§ **WHAT IS EXPECTED**
Determine how many lines of the data include the word "layer", and write only that number.

Records from a data collection:
::::
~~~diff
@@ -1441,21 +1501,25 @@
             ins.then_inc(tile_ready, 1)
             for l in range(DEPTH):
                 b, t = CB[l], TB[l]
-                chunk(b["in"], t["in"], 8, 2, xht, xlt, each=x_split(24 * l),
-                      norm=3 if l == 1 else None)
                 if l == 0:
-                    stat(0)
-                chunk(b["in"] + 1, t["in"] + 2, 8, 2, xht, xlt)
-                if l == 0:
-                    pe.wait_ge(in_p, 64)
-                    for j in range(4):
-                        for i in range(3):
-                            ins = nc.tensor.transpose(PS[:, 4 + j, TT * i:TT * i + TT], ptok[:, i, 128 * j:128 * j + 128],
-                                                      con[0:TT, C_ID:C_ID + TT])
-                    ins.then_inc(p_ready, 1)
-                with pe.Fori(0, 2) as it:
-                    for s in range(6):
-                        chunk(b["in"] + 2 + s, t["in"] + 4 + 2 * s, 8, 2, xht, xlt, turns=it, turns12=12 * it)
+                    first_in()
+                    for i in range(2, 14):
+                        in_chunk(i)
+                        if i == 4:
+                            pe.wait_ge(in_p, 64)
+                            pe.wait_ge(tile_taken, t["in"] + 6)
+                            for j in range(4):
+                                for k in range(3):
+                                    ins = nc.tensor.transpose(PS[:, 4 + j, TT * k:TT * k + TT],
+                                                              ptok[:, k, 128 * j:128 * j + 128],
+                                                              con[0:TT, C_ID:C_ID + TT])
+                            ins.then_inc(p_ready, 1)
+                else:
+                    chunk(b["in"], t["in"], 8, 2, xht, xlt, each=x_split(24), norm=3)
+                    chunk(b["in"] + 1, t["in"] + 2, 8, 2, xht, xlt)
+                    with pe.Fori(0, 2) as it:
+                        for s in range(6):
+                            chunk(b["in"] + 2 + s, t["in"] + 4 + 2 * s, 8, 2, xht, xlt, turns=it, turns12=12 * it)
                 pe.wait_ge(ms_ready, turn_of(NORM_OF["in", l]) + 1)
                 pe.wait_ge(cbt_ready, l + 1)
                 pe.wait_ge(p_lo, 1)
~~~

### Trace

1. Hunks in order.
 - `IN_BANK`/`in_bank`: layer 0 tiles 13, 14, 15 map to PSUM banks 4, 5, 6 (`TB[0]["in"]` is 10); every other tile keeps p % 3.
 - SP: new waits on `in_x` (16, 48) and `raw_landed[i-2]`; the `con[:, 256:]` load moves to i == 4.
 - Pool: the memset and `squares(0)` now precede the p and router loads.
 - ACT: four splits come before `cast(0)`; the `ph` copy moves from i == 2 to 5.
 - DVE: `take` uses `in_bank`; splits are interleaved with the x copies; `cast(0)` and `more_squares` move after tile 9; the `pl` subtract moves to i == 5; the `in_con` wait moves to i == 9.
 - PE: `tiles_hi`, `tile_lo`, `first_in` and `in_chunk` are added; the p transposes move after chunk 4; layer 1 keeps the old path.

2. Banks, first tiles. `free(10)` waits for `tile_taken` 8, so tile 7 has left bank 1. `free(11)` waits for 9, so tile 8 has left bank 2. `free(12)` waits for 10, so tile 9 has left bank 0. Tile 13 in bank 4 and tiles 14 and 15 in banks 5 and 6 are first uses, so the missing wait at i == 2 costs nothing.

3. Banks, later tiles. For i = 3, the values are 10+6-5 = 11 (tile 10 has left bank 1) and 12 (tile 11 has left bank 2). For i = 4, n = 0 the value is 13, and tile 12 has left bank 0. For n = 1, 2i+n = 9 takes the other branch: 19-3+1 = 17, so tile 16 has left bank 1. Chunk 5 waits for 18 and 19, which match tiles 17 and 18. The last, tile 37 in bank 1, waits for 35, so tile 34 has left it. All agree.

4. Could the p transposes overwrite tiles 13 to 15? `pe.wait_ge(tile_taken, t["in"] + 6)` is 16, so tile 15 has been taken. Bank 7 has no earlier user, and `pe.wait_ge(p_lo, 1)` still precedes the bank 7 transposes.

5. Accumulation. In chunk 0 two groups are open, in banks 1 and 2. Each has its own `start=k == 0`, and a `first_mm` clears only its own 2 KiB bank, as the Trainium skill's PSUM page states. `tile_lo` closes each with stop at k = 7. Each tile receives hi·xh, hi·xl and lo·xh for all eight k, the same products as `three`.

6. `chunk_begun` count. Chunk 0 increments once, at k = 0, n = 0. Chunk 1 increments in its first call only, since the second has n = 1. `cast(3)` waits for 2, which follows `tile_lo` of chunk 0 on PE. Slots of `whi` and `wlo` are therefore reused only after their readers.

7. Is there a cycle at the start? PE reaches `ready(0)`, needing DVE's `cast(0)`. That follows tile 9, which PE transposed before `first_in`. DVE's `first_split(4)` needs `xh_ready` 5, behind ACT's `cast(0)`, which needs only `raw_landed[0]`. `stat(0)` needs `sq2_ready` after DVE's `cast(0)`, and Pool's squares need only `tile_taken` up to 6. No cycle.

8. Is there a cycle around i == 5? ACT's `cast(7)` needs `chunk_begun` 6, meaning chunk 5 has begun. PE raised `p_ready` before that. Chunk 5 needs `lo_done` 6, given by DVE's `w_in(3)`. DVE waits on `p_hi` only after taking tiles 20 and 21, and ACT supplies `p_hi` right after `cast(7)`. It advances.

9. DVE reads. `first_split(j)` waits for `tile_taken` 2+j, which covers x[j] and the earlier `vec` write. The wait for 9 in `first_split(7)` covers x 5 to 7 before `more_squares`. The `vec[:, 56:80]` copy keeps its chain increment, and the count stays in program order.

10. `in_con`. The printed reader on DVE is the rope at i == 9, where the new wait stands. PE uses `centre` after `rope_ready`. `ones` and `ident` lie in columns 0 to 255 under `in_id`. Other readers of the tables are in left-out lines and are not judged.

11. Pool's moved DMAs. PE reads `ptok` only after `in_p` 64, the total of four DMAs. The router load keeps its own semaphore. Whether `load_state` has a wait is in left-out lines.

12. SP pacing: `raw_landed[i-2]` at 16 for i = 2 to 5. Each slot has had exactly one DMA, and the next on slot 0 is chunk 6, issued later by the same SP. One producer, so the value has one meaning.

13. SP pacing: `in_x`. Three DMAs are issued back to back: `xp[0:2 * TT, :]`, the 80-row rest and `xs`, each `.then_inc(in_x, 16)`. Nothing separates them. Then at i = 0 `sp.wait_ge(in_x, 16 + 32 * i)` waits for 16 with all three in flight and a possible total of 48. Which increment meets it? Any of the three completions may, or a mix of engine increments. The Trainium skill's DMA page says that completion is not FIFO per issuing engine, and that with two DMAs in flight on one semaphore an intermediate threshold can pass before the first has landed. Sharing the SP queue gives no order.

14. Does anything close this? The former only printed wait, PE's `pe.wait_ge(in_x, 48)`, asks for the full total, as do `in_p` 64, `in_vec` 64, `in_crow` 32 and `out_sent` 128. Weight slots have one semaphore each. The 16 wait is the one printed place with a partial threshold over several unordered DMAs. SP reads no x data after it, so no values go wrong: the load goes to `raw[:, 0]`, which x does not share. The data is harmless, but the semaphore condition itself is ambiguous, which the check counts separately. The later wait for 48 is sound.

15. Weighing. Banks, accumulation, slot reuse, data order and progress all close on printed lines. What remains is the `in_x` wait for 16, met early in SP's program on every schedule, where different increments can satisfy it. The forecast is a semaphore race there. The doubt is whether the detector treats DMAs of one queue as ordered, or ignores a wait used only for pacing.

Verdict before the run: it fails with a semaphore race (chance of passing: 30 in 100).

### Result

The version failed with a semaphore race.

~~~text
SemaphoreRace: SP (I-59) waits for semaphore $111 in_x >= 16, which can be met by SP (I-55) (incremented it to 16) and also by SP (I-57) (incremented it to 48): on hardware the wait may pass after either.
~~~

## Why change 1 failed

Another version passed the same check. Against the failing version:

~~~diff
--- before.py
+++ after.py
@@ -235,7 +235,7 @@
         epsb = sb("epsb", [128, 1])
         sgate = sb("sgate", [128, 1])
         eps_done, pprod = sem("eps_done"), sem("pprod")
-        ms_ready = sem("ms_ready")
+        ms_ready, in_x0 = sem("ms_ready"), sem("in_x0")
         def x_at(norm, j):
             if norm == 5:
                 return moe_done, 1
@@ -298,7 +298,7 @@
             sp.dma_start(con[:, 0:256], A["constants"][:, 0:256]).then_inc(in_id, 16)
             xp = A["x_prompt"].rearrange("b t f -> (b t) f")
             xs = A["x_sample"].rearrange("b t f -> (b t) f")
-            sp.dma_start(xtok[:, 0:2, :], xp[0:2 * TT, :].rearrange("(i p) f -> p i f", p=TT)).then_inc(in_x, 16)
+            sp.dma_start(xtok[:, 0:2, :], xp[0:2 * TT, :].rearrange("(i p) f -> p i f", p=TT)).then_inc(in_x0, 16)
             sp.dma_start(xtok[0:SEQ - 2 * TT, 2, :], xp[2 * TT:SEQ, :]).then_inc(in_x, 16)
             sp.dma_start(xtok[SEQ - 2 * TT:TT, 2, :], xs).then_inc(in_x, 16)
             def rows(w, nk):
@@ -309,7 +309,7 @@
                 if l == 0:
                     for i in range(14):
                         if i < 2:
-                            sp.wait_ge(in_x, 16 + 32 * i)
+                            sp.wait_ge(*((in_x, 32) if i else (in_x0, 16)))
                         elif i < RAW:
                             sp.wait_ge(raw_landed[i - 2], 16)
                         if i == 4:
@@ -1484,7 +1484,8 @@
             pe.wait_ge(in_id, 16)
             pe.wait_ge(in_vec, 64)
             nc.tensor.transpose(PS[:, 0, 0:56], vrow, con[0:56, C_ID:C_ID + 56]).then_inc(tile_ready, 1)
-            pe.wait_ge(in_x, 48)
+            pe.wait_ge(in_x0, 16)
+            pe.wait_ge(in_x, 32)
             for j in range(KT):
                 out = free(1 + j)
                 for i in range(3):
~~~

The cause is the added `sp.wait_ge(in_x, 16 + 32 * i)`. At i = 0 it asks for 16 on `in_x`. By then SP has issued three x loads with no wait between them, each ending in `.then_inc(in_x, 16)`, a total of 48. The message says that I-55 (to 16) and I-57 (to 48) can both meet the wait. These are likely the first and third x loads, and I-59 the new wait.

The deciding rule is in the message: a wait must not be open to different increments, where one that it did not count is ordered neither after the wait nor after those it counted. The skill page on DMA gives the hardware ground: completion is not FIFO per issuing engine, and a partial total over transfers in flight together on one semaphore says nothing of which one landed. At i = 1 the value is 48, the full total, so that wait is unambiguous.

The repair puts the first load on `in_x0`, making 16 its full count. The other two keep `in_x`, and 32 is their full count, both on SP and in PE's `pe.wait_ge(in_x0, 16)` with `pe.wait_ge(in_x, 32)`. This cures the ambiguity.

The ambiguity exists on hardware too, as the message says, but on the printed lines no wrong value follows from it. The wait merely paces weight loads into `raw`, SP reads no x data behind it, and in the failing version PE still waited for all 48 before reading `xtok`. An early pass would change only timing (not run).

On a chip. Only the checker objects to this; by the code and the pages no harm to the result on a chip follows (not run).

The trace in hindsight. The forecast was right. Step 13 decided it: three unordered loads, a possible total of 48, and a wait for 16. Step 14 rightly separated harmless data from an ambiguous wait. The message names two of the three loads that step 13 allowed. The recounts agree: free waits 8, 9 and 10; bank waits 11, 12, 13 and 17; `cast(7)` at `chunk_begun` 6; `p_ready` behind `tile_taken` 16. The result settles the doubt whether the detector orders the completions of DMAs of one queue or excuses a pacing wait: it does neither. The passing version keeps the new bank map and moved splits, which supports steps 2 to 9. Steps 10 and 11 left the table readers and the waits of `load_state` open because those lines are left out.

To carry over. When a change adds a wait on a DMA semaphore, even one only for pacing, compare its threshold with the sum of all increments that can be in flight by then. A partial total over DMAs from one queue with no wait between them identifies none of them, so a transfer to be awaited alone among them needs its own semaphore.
::::
§ **THE ANSWER**
2